- WORK ITEM -
Only the lines that contain the string "drops" belong in the answer; pull them from the records.

- Items from a data source -
+++

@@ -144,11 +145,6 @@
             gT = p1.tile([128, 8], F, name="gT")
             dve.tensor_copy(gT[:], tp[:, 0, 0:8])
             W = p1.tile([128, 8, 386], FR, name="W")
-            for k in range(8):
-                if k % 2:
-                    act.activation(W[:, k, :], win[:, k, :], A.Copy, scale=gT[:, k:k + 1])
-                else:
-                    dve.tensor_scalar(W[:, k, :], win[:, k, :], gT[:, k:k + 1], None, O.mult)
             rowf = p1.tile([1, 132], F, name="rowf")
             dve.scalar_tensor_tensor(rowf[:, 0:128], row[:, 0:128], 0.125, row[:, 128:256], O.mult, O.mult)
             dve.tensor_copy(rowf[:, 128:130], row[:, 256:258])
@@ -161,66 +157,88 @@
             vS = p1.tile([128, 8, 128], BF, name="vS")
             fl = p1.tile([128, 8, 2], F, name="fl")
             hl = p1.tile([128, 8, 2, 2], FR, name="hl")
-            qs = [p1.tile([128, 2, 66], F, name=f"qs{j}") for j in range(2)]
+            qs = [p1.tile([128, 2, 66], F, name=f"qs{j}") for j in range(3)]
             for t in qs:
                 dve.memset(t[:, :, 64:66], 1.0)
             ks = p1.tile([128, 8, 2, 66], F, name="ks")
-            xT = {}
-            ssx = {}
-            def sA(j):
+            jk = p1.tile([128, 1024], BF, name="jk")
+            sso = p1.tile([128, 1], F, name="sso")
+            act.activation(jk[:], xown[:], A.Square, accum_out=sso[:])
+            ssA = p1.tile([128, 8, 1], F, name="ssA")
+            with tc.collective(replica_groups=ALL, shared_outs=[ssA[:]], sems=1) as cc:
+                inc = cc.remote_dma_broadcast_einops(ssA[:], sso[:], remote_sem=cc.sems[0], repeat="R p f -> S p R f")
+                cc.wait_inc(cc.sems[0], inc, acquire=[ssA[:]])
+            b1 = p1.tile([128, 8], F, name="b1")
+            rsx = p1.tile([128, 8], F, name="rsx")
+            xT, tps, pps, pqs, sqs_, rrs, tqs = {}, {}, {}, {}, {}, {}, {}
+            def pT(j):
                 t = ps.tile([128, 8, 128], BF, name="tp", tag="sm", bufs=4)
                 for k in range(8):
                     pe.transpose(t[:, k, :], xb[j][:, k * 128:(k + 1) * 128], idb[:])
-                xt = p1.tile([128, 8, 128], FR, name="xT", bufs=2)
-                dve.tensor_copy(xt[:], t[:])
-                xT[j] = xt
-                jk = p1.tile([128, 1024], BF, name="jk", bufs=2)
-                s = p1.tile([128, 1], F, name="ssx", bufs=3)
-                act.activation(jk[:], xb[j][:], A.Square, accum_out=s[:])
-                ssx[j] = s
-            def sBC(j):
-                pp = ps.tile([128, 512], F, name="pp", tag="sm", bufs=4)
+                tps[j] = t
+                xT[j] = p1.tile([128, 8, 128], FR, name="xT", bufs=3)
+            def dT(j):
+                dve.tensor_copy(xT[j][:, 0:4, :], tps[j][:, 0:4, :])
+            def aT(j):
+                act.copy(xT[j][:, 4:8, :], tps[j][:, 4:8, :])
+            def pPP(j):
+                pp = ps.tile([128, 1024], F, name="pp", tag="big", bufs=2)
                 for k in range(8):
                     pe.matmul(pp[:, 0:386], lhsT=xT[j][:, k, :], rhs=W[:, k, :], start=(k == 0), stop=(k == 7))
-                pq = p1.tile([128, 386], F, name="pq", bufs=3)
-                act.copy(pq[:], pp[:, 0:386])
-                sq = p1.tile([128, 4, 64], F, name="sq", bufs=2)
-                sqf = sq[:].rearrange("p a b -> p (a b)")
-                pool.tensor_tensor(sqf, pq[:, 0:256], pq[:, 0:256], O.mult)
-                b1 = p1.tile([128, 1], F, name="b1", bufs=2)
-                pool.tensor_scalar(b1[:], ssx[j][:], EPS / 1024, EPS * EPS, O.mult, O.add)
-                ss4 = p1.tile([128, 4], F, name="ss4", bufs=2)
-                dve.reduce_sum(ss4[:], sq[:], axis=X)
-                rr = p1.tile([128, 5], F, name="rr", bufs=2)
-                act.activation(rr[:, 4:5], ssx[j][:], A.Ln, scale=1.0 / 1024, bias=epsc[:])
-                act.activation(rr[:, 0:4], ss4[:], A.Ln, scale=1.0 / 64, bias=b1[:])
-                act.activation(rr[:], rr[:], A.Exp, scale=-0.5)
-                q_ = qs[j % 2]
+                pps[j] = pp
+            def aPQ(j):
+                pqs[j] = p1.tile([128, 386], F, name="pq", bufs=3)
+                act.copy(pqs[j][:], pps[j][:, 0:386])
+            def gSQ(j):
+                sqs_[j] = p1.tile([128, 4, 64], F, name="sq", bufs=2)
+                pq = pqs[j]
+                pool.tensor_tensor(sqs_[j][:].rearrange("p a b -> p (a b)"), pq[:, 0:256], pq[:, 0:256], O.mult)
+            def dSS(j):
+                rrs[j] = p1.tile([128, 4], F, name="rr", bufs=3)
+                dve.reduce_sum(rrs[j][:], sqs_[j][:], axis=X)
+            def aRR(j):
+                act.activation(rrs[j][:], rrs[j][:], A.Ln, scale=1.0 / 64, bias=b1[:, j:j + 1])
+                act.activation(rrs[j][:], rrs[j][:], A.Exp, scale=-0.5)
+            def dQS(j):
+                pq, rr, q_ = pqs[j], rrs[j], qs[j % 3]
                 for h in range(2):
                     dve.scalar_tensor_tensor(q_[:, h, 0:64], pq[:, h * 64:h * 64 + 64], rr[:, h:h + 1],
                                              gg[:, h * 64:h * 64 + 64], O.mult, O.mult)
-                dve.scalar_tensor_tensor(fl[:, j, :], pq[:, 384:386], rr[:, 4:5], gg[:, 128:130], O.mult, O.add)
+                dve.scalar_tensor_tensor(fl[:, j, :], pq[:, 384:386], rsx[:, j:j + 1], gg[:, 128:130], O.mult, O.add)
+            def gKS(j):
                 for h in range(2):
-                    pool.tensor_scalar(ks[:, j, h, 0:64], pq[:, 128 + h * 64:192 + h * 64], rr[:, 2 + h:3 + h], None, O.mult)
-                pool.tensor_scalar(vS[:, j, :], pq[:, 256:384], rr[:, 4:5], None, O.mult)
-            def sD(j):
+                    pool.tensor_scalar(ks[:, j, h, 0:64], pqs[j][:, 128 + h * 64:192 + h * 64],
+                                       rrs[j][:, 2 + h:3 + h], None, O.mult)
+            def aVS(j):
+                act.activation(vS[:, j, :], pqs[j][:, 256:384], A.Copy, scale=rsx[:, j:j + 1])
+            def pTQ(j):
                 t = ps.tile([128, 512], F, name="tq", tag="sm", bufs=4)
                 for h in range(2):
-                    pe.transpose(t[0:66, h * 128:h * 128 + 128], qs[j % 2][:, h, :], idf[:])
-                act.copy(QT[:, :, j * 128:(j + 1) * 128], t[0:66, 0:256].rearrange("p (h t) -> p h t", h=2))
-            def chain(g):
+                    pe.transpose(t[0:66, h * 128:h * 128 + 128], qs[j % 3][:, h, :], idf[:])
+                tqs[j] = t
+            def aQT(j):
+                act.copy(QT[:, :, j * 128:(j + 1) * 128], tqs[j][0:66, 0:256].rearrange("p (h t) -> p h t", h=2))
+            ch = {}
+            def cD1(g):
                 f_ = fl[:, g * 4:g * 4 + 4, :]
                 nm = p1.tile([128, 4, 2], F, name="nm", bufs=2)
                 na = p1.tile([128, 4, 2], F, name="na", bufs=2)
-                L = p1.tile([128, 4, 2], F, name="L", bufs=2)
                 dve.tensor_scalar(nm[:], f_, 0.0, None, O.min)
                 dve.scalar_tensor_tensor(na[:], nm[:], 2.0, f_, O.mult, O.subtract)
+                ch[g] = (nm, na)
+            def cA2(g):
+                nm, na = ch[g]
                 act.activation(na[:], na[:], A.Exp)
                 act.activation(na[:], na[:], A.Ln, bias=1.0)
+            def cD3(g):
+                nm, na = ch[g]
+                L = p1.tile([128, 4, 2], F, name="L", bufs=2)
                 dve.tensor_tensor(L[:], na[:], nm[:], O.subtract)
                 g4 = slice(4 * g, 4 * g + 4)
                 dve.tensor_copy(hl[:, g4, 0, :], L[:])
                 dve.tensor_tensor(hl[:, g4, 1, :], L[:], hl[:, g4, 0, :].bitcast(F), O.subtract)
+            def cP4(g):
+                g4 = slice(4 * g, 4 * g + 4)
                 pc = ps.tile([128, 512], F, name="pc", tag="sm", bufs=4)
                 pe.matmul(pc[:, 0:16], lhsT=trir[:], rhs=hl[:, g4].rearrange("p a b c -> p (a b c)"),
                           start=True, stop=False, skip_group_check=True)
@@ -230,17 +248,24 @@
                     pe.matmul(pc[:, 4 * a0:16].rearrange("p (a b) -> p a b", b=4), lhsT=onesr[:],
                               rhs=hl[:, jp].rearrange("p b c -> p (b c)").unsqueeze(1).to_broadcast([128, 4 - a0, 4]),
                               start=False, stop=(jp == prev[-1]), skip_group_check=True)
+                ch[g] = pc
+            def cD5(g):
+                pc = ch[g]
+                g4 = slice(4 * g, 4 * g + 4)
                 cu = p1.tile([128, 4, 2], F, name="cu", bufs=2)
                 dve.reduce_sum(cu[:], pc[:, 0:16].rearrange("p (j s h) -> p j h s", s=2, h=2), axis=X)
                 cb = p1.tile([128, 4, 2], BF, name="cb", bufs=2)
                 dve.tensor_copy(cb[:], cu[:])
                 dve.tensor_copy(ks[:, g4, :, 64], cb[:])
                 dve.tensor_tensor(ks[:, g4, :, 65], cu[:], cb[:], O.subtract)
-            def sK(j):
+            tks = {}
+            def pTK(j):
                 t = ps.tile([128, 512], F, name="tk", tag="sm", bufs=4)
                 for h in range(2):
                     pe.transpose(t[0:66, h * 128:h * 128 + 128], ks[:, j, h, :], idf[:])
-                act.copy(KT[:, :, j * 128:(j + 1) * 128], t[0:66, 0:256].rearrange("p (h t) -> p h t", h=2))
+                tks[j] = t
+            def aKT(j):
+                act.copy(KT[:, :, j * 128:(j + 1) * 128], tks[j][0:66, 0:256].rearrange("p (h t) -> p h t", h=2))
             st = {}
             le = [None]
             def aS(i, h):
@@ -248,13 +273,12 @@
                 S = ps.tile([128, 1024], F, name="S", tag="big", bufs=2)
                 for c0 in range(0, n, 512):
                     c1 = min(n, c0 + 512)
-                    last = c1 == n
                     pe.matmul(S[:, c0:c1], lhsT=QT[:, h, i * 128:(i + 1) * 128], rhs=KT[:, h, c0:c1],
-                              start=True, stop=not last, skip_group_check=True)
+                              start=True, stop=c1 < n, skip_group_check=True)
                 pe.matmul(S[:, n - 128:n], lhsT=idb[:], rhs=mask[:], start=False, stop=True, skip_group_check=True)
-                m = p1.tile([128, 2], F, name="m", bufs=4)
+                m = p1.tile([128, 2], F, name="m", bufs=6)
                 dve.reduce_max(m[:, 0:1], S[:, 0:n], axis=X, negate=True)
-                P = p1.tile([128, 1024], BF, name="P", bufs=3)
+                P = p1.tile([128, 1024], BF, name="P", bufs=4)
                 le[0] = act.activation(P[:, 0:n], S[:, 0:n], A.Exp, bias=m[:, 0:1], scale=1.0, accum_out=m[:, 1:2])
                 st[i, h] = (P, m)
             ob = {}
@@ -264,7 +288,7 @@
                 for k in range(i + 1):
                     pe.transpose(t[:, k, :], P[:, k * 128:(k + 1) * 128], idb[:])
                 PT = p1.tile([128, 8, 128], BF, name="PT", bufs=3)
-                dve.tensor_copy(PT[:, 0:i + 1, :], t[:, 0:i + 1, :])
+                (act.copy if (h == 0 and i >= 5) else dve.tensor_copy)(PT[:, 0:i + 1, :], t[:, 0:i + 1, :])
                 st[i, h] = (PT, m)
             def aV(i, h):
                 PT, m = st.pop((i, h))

+++

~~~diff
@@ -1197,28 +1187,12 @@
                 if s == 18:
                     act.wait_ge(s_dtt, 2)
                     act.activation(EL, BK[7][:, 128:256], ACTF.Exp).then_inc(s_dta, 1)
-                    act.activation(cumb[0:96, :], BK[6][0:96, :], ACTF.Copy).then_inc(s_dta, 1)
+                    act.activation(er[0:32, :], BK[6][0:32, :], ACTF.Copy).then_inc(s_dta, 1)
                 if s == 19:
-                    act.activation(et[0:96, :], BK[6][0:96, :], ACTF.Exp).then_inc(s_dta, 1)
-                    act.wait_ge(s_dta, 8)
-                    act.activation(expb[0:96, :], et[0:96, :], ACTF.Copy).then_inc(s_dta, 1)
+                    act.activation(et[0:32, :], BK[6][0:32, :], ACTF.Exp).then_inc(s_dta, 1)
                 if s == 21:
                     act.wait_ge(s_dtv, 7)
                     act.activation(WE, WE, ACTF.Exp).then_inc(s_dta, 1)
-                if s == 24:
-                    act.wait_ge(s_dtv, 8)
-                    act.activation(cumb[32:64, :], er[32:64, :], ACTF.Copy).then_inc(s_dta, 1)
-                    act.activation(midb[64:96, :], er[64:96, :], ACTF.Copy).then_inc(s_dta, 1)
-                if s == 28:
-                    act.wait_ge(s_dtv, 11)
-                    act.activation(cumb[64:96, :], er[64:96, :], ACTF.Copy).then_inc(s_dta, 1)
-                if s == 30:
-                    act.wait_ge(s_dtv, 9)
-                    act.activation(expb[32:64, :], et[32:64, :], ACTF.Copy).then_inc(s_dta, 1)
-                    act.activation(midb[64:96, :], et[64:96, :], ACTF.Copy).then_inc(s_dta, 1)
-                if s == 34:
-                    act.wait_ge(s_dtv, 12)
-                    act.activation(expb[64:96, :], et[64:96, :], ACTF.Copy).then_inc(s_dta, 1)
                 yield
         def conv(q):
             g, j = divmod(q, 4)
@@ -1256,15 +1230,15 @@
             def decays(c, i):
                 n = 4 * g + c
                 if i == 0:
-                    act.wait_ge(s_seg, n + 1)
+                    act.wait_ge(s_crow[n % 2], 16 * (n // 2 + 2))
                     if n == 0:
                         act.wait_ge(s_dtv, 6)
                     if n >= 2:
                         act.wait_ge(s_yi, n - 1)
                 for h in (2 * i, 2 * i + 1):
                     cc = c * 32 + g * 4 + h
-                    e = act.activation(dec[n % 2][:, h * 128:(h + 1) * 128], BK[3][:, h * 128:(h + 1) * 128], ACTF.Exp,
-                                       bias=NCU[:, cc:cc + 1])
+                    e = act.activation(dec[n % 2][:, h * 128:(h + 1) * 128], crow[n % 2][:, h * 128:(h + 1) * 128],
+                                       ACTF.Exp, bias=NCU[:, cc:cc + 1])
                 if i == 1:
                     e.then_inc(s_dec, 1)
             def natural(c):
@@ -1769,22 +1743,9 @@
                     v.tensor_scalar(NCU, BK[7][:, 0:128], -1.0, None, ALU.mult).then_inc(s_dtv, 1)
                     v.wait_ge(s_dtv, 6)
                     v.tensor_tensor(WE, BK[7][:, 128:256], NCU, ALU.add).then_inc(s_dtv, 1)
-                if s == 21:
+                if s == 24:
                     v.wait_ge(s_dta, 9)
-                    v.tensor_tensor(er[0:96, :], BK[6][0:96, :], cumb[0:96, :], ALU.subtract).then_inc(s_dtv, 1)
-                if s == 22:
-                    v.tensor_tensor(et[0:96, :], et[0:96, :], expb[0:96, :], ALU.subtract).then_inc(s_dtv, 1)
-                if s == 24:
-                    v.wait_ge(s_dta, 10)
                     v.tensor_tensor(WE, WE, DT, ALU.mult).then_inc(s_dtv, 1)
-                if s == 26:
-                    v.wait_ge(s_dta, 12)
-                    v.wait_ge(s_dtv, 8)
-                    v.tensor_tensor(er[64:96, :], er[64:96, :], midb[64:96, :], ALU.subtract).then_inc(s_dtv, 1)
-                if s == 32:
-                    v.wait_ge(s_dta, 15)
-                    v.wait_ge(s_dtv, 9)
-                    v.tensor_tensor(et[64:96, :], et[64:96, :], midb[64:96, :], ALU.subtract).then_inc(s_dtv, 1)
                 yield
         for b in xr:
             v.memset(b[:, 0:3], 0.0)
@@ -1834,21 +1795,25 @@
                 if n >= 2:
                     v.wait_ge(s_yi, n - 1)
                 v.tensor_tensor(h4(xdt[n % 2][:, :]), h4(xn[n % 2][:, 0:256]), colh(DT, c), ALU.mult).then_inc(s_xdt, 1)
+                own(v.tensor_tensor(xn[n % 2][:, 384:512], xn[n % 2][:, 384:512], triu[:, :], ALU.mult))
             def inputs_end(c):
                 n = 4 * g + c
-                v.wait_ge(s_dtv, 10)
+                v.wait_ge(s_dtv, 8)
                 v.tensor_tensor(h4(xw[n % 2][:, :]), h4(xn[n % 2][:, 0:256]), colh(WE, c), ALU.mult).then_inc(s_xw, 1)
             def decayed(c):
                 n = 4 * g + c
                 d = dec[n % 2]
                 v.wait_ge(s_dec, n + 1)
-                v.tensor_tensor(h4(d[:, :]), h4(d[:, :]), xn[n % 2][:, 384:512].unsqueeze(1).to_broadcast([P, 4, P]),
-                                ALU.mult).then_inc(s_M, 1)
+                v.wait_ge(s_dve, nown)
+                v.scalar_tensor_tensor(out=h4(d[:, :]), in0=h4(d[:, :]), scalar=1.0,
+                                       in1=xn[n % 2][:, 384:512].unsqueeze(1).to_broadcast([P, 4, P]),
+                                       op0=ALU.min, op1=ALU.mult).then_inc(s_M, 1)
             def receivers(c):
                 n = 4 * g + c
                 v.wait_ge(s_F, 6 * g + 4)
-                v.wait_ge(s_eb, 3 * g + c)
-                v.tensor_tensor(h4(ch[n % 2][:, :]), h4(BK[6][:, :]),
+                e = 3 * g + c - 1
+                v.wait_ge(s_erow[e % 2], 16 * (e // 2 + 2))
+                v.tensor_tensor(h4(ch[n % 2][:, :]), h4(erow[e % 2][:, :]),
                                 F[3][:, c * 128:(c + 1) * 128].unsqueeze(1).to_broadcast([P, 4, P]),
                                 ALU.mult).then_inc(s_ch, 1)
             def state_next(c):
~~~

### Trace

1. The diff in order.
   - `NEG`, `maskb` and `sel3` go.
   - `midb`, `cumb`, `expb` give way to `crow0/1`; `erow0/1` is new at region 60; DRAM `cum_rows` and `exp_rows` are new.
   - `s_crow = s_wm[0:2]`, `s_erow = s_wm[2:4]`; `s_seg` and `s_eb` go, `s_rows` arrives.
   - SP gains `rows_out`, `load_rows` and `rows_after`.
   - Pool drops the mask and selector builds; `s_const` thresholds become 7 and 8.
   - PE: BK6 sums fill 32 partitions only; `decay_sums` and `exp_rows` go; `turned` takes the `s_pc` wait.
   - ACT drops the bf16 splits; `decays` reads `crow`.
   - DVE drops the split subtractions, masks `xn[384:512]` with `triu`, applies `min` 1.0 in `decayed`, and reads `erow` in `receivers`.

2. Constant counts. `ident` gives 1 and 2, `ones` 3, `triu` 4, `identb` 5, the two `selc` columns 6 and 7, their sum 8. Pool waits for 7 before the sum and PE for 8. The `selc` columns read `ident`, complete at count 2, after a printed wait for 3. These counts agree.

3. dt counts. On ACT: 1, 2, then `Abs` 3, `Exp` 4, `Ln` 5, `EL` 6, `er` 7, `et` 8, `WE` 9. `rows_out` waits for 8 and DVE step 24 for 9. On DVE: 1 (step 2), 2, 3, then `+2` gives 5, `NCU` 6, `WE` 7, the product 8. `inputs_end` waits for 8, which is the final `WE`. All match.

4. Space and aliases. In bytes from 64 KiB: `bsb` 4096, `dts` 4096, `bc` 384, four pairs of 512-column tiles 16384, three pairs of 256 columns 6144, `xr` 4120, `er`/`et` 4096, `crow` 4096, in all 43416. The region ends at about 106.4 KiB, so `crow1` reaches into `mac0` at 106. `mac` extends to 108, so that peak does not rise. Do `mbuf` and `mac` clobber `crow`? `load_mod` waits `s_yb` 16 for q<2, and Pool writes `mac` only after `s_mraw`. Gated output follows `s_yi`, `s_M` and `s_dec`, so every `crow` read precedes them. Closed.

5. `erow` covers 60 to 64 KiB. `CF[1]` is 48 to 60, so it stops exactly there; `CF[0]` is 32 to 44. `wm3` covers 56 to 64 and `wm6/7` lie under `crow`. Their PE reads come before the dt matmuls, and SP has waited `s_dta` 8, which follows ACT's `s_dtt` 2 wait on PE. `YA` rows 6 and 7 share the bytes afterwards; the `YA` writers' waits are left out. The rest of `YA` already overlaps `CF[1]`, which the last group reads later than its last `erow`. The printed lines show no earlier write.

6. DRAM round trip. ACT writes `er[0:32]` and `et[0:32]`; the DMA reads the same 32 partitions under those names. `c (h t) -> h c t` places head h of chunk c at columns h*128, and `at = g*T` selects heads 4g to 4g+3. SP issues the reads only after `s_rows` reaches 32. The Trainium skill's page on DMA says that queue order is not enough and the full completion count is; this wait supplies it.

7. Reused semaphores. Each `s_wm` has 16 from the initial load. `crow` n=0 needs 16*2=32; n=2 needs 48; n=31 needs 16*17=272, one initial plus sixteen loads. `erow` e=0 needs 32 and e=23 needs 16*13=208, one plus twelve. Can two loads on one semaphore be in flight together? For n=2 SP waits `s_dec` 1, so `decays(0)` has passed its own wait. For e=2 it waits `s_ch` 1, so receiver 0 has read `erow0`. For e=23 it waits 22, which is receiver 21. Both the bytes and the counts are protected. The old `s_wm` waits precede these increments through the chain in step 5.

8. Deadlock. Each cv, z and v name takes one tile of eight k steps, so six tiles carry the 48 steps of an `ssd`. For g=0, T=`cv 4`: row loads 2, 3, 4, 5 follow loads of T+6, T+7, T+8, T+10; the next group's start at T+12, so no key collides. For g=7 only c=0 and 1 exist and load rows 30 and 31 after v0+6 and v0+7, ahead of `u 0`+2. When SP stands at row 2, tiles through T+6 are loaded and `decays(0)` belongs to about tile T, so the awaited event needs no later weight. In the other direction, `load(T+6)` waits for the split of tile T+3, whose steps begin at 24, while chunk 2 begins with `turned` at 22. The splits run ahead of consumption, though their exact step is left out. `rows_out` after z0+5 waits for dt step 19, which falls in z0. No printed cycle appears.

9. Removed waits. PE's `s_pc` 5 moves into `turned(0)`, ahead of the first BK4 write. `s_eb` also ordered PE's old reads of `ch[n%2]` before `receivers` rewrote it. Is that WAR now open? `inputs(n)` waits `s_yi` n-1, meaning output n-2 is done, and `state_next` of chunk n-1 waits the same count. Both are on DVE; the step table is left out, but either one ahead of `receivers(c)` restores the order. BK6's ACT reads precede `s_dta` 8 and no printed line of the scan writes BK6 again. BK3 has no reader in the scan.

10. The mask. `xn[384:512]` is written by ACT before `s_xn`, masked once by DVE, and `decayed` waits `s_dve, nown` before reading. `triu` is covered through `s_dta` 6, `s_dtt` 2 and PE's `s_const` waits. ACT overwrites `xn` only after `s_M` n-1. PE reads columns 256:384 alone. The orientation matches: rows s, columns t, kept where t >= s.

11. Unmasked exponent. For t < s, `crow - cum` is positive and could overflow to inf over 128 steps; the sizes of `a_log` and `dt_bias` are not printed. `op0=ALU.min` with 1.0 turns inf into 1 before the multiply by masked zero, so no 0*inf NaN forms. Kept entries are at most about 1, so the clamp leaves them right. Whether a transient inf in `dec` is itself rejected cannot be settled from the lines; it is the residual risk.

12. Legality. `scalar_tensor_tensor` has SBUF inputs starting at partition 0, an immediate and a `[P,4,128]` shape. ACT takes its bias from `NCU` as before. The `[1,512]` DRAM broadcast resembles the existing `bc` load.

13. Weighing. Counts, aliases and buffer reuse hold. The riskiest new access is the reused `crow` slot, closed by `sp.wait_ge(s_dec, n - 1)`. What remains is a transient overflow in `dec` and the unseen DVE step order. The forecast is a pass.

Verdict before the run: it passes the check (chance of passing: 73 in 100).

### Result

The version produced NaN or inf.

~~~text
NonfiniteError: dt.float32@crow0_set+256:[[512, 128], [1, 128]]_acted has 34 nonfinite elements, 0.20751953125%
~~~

+++

- EXERCISE SOLUTION -
   - Pool drops the mask and selector builds; `s_const` thresholds become 7 and 8.
   - ACT drops the bf16 splits; `decays` reads `crow`.
   - DVE drops the split subtractions, masks `xn[384:512]` with `triu`, applies `min` 1.0 in `decayed`, and reads `erow` in `receivers`.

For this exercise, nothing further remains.